### Exercise directions
Filter the records below for the word "early". Keep each line that has it.
═══ Supplied information
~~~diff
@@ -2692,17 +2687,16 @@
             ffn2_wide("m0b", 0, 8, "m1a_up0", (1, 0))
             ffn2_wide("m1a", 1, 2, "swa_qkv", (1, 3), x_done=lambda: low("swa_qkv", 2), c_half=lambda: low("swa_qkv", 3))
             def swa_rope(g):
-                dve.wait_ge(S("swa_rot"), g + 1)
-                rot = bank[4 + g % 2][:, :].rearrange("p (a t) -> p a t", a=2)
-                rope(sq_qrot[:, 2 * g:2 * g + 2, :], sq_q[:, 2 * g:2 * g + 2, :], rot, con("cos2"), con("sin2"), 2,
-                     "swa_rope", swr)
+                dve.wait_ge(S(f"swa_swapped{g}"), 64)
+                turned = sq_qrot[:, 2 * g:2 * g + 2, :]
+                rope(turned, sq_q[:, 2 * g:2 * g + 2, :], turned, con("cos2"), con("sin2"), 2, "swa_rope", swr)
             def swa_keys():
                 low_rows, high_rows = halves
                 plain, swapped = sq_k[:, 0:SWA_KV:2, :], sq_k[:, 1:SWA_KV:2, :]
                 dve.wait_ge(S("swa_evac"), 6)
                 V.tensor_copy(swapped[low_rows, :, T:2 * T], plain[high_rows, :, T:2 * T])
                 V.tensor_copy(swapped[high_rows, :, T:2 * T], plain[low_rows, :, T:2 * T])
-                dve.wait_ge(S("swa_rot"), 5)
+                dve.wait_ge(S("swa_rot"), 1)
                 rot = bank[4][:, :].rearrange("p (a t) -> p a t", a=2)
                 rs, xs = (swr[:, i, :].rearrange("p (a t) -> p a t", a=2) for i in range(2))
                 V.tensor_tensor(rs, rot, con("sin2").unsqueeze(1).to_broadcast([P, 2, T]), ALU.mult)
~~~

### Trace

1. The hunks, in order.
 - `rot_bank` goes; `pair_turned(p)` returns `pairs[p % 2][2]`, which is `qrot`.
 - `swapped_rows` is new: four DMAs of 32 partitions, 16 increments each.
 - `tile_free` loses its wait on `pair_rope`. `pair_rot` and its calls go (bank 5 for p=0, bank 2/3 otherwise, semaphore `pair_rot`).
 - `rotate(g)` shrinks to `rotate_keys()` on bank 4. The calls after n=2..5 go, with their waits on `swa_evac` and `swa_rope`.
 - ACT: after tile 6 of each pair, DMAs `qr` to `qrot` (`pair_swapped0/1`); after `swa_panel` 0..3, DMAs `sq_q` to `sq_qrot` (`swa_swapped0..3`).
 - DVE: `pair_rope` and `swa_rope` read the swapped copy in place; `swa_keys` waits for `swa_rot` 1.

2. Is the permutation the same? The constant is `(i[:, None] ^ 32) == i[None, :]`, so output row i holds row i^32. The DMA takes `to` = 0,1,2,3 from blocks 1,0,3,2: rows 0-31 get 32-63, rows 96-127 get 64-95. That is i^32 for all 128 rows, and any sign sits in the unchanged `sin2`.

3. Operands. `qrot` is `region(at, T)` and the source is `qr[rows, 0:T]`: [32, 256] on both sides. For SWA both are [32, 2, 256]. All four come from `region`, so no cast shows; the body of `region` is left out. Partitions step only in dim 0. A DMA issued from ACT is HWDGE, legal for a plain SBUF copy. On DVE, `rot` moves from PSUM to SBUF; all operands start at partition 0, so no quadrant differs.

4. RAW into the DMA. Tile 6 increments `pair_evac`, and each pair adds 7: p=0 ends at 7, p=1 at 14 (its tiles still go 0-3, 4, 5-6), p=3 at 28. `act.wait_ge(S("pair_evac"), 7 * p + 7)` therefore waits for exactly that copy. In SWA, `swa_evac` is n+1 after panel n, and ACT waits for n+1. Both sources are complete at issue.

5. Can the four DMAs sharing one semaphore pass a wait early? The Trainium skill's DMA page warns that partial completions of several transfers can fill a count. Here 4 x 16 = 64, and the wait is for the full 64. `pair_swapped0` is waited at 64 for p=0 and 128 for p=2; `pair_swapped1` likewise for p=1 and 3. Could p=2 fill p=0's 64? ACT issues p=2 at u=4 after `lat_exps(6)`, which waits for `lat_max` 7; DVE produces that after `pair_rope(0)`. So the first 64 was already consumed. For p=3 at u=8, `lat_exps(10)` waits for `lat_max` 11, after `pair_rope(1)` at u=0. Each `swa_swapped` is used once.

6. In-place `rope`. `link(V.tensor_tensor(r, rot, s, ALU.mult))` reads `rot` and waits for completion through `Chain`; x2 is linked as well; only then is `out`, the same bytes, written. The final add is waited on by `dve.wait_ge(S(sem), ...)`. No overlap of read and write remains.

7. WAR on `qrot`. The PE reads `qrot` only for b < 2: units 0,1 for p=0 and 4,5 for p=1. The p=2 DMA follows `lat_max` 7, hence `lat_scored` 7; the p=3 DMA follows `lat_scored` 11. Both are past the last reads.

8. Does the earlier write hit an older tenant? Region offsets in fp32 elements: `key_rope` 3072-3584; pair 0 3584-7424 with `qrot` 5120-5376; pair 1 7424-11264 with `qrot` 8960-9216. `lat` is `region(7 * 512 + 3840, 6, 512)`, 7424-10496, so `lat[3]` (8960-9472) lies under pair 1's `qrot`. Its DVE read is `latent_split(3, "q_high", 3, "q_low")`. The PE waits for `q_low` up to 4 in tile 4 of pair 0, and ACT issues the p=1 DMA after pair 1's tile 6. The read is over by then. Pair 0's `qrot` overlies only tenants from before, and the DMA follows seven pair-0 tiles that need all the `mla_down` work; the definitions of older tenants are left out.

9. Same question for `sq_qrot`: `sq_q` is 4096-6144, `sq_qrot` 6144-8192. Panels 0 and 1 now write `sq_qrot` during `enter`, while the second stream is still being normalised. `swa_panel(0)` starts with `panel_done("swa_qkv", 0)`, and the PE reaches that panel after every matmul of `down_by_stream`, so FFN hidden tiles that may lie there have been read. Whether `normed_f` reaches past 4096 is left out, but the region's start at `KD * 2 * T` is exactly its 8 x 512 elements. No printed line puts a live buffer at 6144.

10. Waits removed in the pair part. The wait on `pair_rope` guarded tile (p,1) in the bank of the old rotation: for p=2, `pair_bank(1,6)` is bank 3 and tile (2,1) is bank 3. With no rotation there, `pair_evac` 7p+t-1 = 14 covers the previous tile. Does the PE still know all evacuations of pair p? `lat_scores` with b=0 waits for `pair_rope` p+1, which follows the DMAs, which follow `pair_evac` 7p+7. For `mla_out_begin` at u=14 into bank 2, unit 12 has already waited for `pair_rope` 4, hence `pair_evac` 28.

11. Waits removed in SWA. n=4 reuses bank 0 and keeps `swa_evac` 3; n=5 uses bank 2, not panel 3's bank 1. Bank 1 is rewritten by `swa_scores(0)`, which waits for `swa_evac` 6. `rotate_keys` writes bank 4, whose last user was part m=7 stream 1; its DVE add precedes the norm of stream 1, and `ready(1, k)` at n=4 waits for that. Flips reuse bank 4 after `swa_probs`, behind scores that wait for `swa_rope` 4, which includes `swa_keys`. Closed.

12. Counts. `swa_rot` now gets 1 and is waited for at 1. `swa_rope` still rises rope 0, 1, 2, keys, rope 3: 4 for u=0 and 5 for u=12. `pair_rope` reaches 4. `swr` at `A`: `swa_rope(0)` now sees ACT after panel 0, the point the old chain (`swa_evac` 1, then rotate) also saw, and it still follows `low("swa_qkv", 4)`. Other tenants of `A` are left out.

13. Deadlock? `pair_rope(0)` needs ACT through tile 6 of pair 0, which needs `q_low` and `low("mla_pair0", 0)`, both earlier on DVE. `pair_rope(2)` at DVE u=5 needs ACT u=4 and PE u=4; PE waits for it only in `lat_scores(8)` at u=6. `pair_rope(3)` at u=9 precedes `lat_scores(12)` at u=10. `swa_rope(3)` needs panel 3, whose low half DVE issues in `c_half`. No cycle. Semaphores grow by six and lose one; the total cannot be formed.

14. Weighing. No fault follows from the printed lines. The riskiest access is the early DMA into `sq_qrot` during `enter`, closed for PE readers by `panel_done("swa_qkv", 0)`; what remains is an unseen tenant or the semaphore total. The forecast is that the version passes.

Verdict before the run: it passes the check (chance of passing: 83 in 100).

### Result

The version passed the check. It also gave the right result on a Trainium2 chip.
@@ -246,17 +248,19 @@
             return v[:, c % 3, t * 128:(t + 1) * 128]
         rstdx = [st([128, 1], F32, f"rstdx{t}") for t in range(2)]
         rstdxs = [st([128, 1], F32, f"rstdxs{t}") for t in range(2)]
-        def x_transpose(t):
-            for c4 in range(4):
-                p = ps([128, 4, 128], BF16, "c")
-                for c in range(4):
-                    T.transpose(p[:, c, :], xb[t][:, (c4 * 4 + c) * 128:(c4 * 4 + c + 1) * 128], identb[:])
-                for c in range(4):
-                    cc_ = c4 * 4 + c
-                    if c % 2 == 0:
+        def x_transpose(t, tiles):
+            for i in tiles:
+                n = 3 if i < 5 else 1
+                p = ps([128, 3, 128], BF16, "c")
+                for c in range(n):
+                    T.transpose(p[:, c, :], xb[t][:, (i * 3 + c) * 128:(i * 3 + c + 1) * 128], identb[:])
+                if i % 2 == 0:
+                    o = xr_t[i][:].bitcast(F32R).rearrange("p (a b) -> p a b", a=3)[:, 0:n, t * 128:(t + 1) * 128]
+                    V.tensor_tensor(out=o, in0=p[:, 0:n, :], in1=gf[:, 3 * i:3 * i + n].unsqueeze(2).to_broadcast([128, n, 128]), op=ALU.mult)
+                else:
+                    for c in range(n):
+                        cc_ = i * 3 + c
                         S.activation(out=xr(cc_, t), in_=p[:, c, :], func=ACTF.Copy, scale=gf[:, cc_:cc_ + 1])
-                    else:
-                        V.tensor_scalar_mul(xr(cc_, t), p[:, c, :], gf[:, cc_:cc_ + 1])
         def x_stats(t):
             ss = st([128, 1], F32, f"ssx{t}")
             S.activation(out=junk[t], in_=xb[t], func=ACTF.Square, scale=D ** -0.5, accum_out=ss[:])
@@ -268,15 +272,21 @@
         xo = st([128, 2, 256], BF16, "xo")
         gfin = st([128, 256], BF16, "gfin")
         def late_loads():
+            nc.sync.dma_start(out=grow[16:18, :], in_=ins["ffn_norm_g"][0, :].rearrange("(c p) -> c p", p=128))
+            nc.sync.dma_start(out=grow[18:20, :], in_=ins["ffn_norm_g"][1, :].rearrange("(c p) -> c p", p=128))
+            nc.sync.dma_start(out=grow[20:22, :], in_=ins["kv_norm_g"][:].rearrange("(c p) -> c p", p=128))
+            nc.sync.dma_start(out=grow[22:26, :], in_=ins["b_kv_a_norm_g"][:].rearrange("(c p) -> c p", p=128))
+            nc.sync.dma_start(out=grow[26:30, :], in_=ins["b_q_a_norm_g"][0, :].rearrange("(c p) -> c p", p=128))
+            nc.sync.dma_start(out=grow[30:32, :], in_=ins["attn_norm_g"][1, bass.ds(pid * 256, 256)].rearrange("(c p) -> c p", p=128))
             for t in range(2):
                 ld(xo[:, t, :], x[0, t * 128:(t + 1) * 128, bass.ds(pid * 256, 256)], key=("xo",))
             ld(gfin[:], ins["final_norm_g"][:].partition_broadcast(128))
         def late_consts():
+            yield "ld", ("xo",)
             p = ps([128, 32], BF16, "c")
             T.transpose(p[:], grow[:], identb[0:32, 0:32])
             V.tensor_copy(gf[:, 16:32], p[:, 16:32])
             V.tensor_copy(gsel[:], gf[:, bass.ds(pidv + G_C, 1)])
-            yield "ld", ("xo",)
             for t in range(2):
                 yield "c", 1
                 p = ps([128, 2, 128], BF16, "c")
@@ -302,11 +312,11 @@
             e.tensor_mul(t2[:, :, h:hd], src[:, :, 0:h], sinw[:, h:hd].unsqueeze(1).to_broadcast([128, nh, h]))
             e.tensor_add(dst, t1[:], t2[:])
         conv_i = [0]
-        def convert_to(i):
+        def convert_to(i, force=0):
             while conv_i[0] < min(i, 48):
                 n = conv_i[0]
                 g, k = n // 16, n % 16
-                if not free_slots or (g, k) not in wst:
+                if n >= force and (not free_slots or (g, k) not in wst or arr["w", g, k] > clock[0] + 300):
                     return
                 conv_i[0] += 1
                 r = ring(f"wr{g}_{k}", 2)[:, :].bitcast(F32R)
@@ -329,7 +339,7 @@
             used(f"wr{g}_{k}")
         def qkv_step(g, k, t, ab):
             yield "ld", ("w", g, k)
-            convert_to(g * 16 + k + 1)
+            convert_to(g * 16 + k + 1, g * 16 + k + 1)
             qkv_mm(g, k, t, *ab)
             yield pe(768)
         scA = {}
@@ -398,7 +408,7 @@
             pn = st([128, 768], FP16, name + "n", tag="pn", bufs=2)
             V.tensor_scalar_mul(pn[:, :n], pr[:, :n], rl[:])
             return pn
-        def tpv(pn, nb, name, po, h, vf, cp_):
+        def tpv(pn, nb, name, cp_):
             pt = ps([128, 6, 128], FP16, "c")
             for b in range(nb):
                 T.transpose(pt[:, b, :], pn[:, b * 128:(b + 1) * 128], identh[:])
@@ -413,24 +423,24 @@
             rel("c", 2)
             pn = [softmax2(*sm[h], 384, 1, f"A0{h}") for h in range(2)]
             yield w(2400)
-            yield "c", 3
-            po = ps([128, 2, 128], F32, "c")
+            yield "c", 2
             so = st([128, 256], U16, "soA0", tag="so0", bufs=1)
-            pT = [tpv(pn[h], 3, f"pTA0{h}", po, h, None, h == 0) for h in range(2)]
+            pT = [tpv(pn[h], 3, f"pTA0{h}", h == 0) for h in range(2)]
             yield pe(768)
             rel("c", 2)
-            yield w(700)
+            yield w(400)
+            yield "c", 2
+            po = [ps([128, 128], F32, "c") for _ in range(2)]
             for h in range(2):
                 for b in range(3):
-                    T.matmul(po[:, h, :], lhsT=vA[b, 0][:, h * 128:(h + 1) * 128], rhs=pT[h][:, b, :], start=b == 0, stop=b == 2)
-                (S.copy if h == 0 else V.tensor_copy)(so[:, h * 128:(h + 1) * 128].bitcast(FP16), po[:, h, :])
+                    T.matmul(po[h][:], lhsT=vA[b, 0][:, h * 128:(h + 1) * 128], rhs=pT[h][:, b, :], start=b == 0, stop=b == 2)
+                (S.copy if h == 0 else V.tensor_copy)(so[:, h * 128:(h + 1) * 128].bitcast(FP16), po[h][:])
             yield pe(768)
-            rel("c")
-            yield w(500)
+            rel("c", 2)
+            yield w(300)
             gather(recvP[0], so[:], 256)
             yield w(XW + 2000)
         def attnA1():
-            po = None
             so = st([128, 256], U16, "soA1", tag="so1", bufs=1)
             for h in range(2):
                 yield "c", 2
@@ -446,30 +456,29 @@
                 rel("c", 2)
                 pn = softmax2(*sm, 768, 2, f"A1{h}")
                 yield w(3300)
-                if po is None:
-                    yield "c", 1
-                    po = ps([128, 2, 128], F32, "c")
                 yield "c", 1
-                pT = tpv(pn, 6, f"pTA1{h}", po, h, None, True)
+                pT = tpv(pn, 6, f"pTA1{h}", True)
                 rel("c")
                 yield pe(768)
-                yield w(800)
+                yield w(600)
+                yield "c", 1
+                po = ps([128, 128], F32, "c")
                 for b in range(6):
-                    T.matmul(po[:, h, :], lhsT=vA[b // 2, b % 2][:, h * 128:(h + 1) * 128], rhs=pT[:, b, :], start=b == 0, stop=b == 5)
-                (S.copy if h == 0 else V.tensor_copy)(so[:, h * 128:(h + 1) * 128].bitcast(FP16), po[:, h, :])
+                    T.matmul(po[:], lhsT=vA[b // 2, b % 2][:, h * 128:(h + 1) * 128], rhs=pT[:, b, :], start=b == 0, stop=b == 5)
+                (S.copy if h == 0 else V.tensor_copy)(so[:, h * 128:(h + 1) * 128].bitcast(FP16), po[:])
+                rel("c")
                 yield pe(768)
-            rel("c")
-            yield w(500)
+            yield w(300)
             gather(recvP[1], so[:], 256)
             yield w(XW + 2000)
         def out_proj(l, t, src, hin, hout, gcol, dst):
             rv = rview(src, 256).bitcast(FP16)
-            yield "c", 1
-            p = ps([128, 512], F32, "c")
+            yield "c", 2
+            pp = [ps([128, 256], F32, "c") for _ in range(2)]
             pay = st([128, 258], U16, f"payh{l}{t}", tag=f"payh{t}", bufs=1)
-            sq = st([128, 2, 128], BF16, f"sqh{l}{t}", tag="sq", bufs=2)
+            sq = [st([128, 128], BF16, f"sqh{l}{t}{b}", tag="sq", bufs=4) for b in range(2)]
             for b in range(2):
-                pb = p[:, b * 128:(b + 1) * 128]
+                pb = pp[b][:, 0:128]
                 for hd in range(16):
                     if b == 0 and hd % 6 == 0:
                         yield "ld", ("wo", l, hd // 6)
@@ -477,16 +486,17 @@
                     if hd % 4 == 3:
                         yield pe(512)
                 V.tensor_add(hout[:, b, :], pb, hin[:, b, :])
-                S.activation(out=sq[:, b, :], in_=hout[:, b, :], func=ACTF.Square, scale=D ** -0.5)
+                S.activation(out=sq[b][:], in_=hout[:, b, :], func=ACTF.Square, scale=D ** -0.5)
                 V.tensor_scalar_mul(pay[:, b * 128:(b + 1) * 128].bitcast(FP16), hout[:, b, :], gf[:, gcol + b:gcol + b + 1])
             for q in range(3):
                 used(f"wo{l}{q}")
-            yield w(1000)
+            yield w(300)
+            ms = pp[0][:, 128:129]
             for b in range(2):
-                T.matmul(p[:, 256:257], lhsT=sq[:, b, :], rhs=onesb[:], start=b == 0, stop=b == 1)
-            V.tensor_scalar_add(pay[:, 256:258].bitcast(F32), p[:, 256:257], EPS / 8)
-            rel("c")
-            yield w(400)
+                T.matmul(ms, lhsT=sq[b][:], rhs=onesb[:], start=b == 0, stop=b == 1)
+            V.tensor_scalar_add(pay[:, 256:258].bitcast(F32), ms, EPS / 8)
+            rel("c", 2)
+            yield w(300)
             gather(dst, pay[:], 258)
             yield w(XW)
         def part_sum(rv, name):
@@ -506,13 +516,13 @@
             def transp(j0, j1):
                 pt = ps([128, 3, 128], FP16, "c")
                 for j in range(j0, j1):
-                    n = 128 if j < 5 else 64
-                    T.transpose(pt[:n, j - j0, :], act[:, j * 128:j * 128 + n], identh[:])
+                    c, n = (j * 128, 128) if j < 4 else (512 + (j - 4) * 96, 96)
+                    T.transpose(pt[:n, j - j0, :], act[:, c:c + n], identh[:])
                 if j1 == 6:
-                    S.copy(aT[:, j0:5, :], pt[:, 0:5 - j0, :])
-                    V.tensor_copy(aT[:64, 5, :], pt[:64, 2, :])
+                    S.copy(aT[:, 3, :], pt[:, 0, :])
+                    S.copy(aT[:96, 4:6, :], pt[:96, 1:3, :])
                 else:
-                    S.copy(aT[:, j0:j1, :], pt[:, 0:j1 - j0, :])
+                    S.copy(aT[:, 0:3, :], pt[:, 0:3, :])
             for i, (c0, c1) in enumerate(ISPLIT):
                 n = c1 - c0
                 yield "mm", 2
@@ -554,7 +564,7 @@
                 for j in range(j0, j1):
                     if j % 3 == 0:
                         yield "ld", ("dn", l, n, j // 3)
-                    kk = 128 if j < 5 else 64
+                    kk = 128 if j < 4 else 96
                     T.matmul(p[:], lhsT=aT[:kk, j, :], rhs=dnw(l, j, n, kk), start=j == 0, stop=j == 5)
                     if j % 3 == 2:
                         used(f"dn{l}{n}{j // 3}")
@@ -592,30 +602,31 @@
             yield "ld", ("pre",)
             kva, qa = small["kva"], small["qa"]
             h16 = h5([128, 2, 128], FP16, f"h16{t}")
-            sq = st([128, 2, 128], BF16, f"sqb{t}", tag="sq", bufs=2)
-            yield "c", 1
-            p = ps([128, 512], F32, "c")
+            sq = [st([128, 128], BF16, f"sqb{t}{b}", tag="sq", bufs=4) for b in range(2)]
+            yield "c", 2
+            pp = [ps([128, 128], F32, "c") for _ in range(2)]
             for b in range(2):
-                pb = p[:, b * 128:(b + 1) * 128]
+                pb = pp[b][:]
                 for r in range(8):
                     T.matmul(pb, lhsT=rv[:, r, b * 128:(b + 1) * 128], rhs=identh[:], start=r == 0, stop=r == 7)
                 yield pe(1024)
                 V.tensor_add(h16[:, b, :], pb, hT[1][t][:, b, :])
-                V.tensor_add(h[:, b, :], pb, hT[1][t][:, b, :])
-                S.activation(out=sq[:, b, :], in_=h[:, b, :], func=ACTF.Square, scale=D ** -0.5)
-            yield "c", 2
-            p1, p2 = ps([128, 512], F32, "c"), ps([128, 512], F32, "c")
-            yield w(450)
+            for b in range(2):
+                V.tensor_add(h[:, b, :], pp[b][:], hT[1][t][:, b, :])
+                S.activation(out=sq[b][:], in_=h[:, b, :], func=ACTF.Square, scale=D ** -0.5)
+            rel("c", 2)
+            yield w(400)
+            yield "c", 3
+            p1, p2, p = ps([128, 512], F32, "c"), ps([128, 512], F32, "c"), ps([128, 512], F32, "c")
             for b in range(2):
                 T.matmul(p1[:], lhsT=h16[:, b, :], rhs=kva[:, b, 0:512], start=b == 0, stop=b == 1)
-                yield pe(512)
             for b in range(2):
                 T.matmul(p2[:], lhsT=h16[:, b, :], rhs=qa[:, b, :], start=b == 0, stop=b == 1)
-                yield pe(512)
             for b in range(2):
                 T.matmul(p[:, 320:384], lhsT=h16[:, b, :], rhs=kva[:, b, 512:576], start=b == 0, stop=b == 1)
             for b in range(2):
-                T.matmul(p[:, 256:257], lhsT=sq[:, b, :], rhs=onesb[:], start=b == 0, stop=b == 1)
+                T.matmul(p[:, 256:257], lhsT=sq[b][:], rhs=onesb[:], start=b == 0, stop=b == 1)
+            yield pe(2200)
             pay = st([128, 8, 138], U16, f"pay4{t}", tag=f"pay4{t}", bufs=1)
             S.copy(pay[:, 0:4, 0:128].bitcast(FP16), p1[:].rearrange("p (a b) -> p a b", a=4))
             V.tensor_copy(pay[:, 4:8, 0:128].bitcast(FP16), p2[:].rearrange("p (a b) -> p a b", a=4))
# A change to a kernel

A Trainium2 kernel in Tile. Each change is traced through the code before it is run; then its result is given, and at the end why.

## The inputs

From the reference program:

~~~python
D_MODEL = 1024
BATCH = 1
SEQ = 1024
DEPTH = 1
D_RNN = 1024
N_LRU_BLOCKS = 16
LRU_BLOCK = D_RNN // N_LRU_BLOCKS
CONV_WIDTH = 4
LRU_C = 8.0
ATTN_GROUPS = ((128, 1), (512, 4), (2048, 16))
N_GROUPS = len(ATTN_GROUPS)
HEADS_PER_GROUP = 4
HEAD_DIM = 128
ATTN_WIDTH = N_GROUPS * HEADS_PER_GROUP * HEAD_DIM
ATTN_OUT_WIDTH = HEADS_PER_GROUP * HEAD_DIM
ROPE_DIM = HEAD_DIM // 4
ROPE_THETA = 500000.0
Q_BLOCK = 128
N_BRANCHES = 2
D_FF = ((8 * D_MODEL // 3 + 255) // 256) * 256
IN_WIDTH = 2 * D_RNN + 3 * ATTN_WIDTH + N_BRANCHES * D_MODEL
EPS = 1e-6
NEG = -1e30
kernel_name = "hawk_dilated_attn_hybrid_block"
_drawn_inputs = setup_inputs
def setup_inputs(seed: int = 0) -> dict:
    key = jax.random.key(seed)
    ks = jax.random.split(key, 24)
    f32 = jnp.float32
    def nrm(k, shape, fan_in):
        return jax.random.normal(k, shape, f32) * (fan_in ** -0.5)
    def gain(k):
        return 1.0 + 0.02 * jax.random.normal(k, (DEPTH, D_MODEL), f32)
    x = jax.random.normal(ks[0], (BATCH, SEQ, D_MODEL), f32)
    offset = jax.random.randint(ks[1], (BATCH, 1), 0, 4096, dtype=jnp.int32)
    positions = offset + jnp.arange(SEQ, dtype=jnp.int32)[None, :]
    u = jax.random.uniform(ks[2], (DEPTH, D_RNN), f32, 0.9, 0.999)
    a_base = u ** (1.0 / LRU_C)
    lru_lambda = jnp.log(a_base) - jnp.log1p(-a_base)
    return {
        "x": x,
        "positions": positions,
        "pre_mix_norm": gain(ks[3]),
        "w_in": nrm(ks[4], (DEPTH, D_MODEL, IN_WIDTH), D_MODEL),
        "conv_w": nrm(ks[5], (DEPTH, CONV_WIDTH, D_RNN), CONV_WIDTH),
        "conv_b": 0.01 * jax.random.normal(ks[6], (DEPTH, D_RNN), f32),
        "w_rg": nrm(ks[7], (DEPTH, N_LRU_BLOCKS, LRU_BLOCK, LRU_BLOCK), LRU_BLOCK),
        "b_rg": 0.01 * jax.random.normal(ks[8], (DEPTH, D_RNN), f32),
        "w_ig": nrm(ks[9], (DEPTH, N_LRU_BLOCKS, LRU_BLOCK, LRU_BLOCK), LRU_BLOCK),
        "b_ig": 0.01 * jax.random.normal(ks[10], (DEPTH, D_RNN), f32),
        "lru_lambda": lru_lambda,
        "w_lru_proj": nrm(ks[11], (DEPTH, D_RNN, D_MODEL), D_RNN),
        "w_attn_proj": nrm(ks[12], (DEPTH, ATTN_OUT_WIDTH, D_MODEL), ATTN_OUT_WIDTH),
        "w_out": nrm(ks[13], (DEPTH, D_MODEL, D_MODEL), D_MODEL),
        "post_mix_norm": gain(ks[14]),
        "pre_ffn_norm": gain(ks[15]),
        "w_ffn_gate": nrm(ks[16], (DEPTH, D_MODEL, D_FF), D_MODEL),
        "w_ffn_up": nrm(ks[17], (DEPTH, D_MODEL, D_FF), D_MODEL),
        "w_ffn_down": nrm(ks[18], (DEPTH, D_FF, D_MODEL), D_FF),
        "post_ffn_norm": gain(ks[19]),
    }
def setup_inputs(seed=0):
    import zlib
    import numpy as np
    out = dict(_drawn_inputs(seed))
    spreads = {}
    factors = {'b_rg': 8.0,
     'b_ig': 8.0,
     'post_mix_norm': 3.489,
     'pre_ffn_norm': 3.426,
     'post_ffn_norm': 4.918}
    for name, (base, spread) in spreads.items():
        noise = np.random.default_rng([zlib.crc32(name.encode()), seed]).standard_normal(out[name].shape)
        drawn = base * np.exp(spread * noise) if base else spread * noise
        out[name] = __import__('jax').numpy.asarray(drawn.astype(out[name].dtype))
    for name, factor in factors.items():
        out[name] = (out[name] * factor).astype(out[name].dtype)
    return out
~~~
══════
### Written response
5. Can the four DMAs sharing one semaphore pass a wait early? The Trainium skill's DMA page warns that partial completions of several transfers can fill a count. Here 4 x 16 = 64, and the wait is for the full 64. `pair_swapped0` is waited at 64 for p=0 and 128 for p=2; `pair_swapped1` likewise for p=1 and 3. Could p=2 fill p=0's 64? ACT issues p=2 at u=4 after `lat_exps(6)`, which waits for `lat_max` 7; DVE produces that after `pair_rope(0)`. So the first 64 was already consumed. For p=3 at u=8, `lat_exps(10)` waits for `lat_max` 11, after `pair_rope(1)` at u=0. Each `swa_swapped` is used once.
14. Weighing. No fault follows from the printed lines. The riskiest access is the early DMA into `sq_qrot` during `enter`, closed for PE readers by `panel_done("swa_qkv", 0)`; what remains is an unseen tenant or the semaphore total. The forecast is that the version passes.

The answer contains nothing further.